Output only the lines of the entries that follow, starting at the one with "at partition 0." and running down to the one with "12. Who orders", both included and unchanged.
**********
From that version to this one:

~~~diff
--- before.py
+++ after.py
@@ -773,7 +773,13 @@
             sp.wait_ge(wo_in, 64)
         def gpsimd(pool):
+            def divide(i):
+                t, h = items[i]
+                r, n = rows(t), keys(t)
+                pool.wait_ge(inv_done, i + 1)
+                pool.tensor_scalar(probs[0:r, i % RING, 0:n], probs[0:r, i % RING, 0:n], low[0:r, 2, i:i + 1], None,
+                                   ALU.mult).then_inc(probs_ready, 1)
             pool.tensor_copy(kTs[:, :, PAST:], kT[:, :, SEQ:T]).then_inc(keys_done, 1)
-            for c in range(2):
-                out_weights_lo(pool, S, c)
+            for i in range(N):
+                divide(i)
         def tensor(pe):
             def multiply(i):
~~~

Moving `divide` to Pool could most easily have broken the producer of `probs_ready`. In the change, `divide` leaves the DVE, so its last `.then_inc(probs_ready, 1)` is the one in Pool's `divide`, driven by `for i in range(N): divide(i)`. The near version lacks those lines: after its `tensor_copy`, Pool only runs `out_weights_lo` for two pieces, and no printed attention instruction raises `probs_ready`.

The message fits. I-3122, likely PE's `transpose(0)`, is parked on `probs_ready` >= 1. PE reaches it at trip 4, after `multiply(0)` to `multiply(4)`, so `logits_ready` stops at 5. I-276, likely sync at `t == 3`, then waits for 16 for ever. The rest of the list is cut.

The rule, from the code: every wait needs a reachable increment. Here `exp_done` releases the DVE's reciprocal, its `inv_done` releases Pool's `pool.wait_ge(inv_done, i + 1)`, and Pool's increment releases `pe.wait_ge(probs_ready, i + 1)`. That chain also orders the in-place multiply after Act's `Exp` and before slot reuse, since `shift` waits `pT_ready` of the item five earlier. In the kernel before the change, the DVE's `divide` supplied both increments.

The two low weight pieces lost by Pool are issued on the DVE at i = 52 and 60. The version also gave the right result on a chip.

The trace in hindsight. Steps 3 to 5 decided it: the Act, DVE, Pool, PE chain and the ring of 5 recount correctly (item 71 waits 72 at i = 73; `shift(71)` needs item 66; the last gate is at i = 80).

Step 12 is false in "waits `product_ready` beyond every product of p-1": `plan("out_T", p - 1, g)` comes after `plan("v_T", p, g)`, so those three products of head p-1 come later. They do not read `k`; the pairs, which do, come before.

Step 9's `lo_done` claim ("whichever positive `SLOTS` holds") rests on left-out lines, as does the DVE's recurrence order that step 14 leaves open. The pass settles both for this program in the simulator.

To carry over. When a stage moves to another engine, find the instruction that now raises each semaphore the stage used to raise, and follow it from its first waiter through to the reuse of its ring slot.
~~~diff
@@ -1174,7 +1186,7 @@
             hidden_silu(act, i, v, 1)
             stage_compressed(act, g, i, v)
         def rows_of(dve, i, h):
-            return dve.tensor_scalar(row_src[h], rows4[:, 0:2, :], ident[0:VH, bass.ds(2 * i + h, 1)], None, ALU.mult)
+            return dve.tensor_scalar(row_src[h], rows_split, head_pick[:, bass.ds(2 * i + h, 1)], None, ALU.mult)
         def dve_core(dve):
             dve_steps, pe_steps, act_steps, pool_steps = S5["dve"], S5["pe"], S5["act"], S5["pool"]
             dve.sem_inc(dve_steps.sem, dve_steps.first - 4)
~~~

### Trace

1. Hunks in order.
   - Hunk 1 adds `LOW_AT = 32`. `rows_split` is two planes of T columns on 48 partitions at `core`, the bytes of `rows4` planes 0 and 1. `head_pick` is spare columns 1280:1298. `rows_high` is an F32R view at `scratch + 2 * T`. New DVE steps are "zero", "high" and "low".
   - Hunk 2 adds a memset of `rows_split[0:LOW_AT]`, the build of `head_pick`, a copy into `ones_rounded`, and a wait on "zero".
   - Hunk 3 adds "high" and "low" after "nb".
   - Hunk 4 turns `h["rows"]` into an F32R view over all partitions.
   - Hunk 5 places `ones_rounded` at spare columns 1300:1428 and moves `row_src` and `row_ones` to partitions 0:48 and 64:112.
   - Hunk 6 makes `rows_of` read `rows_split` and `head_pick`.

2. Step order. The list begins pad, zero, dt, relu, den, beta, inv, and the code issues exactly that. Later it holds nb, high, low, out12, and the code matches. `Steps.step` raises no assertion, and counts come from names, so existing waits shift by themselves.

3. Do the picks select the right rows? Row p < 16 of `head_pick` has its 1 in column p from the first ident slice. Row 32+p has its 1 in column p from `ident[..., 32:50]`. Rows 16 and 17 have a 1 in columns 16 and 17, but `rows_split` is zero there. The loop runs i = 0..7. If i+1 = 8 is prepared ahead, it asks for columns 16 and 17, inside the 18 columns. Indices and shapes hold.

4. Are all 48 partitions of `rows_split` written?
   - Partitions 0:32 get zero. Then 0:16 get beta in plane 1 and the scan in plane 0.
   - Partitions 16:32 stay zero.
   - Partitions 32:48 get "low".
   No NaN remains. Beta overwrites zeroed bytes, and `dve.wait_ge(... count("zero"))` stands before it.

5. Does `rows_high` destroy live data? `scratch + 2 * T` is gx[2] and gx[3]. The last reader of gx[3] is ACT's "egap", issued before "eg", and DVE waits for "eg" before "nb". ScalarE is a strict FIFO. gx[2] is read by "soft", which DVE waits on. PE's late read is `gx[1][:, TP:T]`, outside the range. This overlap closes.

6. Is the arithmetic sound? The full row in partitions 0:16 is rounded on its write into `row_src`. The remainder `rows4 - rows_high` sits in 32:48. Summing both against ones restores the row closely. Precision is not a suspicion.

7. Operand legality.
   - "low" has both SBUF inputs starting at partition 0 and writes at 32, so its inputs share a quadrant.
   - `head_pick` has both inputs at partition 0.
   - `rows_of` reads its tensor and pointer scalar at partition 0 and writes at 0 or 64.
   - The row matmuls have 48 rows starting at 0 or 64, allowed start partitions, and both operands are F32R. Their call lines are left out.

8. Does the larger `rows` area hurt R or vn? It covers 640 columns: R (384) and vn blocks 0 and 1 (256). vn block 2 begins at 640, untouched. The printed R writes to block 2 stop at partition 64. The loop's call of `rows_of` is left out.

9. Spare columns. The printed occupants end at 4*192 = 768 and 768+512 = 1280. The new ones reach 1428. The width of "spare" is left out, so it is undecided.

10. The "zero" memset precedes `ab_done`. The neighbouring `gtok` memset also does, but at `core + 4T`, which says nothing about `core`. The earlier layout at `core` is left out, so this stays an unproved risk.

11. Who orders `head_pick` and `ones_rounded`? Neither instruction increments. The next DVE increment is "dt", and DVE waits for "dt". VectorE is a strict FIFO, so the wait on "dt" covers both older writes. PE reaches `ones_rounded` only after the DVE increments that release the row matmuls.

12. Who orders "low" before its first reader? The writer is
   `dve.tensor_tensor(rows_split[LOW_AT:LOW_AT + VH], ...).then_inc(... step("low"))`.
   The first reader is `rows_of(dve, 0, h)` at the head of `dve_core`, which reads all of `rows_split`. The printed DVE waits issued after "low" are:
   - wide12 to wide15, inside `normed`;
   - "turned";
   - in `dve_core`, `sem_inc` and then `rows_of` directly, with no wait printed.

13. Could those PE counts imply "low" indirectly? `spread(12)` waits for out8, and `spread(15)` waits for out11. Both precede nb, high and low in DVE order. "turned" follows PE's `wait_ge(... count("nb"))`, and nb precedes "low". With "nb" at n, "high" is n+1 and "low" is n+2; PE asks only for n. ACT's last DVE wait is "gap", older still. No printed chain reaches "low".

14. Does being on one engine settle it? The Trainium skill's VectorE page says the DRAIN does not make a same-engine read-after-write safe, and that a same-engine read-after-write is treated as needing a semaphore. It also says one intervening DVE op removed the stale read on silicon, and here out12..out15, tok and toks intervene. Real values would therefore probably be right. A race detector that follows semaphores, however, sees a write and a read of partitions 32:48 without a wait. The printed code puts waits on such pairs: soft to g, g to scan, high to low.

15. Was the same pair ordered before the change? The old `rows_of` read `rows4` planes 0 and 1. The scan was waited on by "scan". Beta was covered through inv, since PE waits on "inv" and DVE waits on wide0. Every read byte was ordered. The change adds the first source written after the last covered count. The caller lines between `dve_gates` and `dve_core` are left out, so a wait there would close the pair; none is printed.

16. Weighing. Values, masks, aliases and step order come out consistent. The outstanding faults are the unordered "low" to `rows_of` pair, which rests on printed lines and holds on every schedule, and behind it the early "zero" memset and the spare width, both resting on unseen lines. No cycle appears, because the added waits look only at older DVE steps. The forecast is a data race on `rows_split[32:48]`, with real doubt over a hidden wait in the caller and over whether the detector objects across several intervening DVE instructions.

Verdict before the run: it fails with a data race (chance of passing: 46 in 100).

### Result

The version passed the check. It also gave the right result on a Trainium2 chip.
**********
[SOLUTION BELOW]:
   - `head_pick` has both inputs at partition 0.
   - `rows_of` reads its tensor and pointer scalar at partition 0 and writes at 0 or 64.
   - The row matmuls have 48 rows starting at 0 or 64, allowed start partitions, and both operands are F32R. Their call lines are left out.

8. Does the larger `rows` area hurt R or vn? It covers 640 columns: R (384) and vn blocks 0 and 1 (256). vn block 2 begins at 640, untouched. The printed R writes to block 2 stop at partition 64. The loop's call of `rows_of` is left out.

9. Spare columns. The printed occupants end at 4*192 = 768 and 768+512 = 1280. The new ones reach 1428. The width of "spare" is left out, so it is undecided.

10. The "zero" memset precedes `ab_done`. The neighbouring `gtok` memset also does, but at `core + 4T`, which says nothing about `core`. The earlier layout at `core` is left out, so this stays an unproved risk.

11. Who orders `head_pick` and `ones_rounded`? Neither instruction increments. The next DVE increment is "dt", and DVE waits for "dt". VectorE is a strict FIFO, so the wait on "dt" covers both older writes. PE reaches `ones_rounded` only after the DVE increments that release the row matmuls.

12. Who orders "low" before its first reader? The writer is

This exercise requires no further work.